Problem requirements ▸
Below are some entries. Repeat exactly the lines from the one with "1. The hunks, in order." through the one with "odd heads below", and only those.

Items from a data source ▸
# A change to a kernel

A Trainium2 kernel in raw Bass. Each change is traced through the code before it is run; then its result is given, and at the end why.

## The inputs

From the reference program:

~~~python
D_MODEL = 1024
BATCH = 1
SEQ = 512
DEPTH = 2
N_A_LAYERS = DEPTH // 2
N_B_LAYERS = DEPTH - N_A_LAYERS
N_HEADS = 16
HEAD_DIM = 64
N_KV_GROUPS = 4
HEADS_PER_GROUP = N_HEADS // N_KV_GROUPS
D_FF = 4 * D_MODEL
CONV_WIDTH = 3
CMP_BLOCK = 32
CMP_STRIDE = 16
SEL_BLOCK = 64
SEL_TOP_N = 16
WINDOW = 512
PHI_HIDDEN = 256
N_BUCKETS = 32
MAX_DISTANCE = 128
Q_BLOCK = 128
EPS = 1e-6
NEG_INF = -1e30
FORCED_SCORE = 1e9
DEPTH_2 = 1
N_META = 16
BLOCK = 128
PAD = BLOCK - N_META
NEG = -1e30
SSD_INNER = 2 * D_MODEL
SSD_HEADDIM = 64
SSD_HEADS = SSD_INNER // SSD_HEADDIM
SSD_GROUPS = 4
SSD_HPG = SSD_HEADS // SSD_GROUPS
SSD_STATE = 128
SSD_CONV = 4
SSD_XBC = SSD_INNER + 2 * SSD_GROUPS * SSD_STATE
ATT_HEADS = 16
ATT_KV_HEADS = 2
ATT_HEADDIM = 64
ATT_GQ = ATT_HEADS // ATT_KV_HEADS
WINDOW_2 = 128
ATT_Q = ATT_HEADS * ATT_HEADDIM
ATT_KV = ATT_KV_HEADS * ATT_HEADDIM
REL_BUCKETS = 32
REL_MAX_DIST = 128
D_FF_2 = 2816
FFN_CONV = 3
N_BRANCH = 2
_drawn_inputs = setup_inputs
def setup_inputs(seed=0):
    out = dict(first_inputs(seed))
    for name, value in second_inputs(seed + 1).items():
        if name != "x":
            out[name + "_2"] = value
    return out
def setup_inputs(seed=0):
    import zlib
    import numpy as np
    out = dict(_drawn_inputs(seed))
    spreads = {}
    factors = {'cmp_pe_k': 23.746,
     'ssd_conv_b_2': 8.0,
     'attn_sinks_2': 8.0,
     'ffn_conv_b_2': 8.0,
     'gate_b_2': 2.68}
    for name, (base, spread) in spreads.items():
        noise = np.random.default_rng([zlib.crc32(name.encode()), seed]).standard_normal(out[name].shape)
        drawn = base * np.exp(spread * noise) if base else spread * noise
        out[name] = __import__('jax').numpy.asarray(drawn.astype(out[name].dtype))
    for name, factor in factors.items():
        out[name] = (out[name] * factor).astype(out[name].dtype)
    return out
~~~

---

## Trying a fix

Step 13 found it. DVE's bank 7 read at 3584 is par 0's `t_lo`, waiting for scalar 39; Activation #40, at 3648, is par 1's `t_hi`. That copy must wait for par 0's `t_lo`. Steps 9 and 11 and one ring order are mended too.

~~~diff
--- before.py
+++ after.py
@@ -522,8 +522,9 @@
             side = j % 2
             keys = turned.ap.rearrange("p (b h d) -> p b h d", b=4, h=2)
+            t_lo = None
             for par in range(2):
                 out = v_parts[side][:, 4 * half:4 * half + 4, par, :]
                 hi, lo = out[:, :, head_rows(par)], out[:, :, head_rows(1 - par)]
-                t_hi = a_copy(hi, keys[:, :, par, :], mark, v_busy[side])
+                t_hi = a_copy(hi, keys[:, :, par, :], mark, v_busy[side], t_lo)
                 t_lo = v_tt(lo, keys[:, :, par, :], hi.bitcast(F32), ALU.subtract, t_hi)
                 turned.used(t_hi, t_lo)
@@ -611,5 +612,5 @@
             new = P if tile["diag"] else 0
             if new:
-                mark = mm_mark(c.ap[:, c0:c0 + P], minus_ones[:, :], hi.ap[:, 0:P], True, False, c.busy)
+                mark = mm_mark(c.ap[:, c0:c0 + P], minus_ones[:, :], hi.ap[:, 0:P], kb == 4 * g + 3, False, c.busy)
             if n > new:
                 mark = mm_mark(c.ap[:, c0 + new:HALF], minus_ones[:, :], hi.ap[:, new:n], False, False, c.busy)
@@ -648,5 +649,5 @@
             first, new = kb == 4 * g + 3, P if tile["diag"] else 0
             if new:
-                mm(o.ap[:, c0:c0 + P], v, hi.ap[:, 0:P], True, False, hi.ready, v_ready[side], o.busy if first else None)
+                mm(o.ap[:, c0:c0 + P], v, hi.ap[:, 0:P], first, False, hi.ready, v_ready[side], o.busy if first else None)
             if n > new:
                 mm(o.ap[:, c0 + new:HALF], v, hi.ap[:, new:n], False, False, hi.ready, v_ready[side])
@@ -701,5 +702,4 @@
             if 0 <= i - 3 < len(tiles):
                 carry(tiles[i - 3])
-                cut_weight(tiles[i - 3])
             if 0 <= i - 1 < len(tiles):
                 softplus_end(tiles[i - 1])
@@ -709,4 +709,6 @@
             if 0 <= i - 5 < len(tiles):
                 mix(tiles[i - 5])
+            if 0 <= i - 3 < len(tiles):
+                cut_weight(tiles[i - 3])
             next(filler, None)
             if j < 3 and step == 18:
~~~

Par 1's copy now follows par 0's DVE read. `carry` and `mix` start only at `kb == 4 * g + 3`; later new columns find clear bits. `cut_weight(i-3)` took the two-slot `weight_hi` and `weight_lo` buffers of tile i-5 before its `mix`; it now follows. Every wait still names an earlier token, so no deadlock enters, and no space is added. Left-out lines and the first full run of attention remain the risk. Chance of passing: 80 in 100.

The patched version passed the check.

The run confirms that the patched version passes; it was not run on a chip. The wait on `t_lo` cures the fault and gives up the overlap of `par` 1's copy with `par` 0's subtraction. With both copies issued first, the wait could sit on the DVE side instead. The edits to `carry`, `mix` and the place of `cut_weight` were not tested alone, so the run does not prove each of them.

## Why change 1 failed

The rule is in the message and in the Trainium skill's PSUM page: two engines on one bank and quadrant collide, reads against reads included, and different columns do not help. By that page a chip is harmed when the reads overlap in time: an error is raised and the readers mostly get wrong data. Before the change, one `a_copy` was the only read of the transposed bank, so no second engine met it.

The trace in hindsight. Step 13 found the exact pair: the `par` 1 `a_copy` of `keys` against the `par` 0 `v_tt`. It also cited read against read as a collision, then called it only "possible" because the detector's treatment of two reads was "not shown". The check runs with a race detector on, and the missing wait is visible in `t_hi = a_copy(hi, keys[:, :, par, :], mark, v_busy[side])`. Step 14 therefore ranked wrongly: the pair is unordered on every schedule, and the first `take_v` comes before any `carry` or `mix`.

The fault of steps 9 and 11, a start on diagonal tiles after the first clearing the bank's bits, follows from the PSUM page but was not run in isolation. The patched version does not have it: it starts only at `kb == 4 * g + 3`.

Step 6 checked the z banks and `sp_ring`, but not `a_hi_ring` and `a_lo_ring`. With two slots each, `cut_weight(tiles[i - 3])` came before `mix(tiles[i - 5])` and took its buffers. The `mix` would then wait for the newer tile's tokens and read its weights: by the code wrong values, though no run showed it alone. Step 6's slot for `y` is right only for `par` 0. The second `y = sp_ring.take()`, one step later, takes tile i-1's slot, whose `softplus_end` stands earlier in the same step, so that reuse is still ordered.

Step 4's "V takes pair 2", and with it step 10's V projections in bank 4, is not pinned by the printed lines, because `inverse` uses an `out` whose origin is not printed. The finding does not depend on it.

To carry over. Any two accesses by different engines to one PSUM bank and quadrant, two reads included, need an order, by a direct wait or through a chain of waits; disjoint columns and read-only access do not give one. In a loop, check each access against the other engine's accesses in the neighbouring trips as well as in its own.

==

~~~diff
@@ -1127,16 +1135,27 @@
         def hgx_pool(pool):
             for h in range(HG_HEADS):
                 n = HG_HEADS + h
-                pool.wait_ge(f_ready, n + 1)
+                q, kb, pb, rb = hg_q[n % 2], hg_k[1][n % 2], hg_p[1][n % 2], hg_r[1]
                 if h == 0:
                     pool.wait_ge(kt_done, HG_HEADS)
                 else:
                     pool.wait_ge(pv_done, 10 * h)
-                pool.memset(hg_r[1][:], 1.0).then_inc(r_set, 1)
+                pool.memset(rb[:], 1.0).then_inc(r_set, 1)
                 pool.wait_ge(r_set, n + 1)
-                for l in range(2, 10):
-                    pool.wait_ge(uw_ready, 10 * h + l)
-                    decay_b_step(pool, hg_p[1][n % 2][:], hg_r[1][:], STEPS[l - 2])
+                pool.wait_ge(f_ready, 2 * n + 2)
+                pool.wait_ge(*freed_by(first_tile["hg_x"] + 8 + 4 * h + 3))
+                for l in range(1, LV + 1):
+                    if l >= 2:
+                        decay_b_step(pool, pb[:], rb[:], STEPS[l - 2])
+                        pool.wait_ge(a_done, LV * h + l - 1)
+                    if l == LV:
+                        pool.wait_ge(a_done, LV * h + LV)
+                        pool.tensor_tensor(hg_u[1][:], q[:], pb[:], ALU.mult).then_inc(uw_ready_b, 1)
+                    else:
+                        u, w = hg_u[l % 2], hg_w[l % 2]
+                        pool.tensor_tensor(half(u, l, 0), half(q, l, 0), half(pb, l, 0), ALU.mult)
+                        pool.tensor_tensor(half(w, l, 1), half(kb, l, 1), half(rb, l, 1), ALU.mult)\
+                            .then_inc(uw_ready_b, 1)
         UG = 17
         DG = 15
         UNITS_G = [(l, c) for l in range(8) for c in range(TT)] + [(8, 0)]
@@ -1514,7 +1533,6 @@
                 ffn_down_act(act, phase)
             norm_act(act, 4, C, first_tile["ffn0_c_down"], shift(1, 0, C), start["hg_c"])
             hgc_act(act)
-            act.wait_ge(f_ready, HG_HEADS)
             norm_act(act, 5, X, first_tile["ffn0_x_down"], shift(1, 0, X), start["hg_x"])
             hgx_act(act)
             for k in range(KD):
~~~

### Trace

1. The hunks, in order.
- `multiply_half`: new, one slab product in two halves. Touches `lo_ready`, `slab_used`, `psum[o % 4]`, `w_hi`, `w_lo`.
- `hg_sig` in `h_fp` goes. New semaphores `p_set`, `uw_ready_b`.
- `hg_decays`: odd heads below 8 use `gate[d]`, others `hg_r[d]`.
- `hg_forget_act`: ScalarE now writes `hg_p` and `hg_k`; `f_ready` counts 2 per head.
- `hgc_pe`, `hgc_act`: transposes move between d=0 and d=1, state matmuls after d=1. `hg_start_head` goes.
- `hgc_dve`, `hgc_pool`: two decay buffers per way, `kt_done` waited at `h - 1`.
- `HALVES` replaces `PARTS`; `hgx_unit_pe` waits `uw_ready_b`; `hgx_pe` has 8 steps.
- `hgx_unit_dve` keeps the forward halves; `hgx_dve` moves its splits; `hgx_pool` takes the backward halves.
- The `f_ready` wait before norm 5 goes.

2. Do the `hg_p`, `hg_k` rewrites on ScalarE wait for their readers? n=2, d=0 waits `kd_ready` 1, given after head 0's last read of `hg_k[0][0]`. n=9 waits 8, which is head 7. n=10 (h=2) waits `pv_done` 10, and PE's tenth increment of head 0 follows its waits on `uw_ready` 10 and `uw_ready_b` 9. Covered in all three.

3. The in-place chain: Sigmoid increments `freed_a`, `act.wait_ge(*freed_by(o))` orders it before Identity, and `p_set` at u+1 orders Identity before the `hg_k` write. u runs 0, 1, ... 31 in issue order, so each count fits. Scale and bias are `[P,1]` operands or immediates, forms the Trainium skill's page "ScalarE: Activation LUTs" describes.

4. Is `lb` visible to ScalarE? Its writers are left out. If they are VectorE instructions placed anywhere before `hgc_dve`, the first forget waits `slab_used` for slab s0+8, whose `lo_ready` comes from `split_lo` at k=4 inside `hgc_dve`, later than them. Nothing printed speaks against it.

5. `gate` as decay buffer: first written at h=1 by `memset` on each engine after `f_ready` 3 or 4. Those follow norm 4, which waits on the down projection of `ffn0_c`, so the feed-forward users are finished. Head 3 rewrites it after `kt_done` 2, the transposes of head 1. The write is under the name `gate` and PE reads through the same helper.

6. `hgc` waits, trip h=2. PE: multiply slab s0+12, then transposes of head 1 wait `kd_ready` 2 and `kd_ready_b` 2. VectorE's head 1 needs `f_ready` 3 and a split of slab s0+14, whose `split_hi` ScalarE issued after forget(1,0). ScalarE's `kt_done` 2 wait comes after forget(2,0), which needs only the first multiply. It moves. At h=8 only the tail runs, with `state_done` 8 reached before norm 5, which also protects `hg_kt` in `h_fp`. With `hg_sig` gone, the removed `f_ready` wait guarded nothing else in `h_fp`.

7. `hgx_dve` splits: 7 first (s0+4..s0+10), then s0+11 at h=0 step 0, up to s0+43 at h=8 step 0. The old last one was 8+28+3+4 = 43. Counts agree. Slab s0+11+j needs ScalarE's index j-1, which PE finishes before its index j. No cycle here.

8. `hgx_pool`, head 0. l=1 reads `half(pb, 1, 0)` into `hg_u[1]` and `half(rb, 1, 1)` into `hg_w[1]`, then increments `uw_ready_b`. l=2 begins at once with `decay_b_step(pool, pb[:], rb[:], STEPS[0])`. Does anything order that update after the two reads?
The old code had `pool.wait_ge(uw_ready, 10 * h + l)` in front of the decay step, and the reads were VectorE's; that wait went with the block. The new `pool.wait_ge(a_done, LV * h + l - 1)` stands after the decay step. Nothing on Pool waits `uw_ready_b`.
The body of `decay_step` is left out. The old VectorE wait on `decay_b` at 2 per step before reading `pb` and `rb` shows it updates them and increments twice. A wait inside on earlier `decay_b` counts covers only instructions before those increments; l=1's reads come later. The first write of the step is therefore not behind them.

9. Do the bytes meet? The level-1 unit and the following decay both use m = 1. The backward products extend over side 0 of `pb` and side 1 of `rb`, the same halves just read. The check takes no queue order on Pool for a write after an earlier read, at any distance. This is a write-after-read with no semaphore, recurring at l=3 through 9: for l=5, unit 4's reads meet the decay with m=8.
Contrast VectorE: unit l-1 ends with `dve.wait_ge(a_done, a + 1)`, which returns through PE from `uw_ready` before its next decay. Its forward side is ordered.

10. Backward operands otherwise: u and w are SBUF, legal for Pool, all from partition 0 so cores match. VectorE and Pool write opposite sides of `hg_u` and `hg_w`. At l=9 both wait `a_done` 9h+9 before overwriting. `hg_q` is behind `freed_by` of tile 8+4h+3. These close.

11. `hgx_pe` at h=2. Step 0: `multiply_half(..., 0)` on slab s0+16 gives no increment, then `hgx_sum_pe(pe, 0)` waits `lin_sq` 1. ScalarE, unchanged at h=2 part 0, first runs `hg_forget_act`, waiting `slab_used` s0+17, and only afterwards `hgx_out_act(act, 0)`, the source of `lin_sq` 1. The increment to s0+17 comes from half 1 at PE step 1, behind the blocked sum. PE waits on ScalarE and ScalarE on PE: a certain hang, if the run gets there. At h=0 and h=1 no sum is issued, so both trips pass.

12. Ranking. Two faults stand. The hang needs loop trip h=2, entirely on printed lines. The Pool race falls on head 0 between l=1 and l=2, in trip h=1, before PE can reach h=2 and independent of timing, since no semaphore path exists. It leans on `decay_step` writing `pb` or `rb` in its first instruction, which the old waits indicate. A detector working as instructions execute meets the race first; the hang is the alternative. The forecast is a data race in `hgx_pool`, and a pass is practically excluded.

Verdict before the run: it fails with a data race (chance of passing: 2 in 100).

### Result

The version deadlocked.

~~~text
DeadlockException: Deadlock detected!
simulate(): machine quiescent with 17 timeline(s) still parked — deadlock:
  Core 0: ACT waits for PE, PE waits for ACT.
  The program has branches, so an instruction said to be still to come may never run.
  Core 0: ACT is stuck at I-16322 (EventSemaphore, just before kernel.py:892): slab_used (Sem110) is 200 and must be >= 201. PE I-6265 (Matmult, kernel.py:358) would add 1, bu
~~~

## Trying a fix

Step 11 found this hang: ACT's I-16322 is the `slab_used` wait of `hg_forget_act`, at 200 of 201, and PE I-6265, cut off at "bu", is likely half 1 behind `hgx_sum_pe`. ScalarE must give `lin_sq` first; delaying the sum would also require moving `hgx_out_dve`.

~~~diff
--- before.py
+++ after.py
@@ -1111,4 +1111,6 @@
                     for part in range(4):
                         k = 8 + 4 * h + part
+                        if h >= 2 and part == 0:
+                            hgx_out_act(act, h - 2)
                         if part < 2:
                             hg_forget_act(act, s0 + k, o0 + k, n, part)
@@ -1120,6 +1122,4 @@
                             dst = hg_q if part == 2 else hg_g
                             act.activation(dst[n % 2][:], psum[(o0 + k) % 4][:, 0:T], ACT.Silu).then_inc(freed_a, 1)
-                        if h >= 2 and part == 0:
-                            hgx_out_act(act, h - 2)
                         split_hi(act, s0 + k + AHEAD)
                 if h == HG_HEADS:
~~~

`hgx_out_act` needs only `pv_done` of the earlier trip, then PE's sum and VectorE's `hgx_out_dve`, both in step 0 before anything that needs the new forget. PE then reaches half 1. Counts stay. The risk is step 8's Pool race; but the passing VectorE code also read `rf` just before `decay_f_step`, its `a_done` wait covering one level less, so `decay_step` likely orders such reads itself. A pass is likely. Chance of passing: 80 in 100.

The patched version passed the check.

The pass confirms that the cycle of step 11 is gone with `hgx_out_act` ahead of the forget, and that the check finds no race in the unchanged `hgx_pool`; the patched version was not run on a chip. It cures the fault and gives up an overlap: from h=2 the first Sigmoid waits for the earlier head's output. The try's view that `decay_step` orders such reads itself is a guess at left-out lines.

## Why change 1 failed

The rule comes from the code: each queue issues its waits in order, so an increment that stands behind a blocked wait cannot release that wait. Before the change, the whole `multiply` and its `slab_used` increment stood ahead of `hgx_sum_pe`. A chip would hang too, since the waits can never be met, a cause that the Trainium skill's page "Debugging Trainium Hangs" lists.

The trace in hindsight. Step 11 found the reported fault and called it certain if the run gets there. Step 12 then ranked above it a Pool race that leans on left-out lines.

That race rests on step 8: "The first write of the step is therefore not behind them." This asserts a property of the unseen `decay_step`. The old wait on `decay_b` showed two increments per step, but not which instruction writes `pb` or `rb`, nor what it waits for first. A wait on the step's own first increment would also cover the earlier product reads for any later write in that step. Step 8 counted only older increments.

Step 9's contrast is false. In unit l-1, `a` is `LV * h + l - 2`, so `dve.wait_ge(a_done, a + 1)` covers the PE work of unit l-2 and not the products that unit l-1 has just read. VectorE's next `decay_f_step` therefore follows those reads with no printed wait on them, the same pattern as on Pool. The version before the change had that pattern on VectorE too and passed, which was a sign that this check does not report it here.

Answer box ▸
1. The hunks, in order.
- `multiply_half`: new, one slab product in two halves. Touches `lo_ready`, `slab_used`, `psum[o % 4]`, `w_hi`, `w_lo`.
- `hg_sig` in `h_fp` goes. New semaphores `p_set`, `uw_ready_b`.
- `hg_decays`: odd heads below 8 use `gate[d]`, others `hg_r[d]`.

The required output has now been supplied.